[Collected data]
________

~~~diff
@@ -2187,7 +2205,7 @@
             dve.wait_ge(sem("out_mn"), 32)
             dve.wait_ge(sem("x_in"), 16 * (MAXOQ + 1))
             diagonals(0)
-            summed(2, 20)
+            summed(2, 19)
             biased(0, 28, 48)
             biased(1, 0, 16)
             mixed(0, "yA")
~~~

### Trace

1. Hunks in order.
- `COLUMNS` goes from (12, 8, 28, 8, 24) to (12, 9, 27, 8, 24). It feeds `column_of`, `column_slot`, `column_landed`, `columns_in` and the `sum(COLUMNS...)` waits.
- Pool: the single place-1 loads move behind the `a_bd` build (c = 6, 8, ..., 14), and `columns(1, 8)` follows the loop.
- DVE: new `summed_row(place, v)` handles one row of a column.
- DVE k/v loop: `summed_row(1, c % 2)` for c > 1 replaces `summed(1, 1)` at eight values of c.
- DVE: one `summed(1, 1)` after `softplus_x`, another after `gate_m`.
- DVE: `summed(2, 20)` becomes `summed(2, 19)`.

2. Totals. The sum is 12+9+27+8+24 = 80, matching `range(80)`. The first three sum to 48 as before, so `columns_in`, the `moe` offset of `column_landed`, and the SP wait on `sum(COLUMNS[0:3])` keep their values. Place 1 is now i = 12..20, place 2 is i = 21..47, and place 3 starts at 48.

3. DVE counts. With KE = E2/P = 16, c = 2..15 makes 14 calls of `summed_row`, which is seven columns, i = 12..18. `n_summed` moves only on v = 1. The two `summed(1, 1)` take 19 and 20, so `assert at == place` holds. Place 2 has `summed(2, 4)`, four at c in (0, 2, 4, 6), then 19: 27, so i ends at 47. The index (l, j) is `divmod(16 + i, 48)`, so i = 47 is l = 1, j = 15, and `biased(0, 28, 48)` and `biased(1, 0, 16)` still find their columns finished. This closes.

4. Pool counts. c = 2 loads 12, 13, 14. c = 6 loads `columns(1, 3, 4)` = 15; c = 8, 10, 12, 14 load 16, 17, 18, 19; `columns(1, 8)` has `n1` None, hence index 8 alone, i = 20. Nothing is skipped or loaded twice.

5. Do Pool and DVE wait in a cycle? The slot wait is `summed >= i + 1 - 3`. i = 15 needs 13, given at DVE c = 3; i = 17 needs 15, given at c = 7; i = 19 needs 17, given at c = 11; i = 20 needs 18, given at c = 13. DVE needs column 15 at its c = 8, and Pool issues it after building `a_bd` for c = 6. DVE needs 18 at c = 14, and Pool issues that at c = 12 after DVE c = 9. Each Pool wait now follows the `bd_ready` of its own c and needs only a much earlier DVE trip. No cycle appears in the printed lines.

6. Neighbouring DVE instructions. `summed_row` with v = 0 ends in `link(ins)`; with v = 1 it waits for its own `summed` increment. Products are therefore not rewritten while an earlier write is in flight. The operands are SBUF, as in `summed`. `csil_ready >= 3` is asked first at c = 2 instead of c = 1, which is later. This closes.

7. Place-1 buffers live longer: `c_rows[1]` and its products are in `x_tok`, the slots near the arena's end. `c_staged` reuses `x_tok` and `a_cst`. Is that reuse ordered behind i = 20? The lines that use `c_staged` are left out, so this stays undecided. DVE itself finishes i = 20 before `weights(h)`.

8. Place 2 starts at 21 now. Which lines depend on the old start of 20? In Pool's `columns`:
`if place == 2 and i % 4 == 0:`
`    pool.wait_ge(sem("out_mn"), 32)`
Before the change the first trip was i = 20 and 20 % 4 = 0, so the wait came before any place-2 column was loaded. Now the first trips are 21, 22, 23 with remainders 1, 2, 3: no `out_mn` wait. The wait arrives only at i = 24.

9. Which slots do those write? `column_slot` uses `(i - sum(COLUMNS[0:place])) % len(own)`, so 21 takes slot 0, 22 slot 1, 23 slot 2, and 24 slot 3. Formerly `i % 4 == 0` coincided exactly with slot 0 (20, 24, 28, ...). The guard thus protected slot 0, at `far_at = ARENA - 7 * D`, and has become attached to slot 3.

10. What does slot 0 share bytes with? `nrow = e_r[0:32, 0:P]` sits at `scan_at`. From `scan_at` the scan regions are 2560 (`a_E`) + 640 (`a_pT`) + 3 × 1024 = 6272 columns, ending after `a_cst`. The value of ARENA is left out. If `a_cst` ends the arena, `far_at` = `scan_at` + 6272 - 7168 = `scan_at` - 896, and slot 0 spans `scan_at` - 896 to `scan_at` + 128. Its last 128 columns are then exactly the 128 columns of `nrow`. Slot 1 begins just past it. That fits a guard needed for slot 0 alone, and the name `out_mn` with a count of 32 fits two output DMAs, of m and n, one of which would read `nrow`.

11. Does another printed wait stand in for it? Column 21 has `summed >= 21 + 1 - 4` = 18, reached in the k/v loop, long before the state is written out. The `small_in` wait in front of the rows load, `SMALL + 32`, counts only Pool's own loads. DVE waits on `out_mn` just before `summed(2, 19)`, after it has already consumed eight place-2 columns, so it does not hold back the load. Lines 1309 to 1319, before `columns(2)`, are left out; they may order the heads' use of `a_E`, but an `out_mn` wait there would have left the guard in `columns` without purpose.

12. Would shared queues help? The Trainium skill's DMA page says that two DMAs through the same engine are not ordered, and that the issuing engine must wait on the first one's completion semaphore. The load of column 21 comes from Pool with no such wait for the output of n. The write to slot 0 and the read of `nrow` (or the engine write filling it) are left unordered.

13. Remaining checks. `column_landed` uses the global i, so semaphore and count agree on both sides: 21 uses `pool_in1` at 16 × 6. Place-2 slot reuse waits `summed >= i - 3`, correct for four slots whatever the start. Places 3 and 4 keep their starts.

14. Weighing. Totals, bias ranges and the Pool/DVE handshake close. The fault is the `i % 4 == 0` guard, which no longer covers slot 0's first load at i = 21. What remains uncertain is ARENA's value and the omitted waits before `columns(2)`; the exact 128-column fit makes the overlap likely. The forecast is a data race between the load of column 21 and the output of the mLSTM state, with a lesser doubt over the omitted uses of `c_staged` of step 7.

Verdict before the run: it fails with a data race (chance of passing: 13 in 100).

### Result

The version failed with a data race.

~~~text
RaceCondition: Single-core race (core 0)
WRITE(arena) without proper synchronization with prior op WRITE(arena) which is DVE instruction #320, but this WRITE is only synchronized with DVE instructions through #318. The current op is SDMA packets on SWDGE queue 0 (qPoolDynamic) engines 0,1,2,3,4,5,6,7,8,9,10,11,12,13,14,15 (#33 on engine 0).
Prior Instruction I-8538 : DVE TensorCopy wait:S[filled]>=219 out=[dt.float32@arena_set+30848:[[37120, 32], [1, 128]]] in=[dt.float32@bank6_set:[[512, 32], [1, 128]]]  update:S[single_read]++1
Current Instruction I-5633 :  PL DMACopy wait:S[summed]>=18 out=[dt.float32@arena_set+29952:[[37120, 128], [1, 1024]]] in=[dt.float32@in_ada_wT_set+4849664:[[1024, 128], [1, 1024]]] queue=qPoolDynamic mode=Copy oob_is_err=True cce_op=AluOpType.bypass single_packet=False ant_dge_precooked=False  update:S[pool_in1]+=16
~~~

________

-- The task --
What are the lines above, starting at the one with "3. DVE counts." and ending at the one with "Before the change"? Give them again exactly, and only them.

-- Solved problem --
3. DVE counts. With KE = E2/P = 16, c = 2..15 makes 14 calls of `summed_row`, which is seven columns, i = 12..18. `n_summed` moves only on v = 1. The two `summed(1, 1)` take 19 and 20, so `assert at == place` holds. Place 2 has `summed(2, 4)`, four at c in (0, 2, 4, 6), then 19: 27, so i ends at 47. The index (l, j) is `divmod(16 + i, 48)`, so i = 47 is l = 1, j = 15, and `biased(0, 28, 48)` and `biased(1, 0, 16)` still find their columns finished. This closes.

4. Pool counts. c = 2 loads 12, 13, 14. c = 6 loads `columns(1, 3, 4)` = 15; c = 8, 10, 12, 14 load 16, 17, 18, 19; `columns(1, 8)` has `n1` None, hence index 8 alone, i = 20. Nothing is skipped or loaded twice.

5. Do Pool and DVE wait in a cycle? The slot wait is `summed >= i + 1 - 3`. i = 15 needs 13, given at DVE c = 3; i = 17 needs 15, given at c = 7; i = 19 needs 17, given at c = 11; i = 20 needs 18, given at c = 13. DVE needs column 15 at its c = 8, and Pool issues it after building `a_bd` for c = 6. DVE needs 18 at c = 14, and Pool issues that at c = 12 after DVE c = 9. Each Pool wait now follows the `bd_ready` of its own c and needs only a much earlier DVE trip. No cycle appears in the printed lines.

6. Neighbouring DVE instructions. `summed_row` with v = 0 ends in `link(ins)`; with v = 1 it waits for its own `summed` increment. Products are therefore not rewritten while an earlier write is in flight. The operands are SBUF, as in `summed`. `csil_ready >= 3` is asked first at c = 2 instead of c = 1, which is later. This closes.

7. Place-1 buffers live longer: `c_rows[1]` and its products are in `x_tok`, the slots near the arena's end. `c_staged` reuses `x_tok` and `a_cst`. Is that reuse ordered behind i = 20? The lines that use `c_staged` are left out, so this stays undecided. DVE itself finishes i = 20 before `weights(h)`.

8. Place 2 starts at 21 now. Which lines depend on the old start of 20? In Pool's `columns`:
`if place == 2 and i % 4 == 0:`
`    pool.wait_ge(sem("out_mn"), 32)`
Before the change the first trip was i = 20 and 20 % 4 = 0, so the wait came before any place-2 column was loaded. Now the first trips are 21, 22, 23 with remainders 1, 2, 3: no `out_mn` wait. The wait arrives only at i = 24.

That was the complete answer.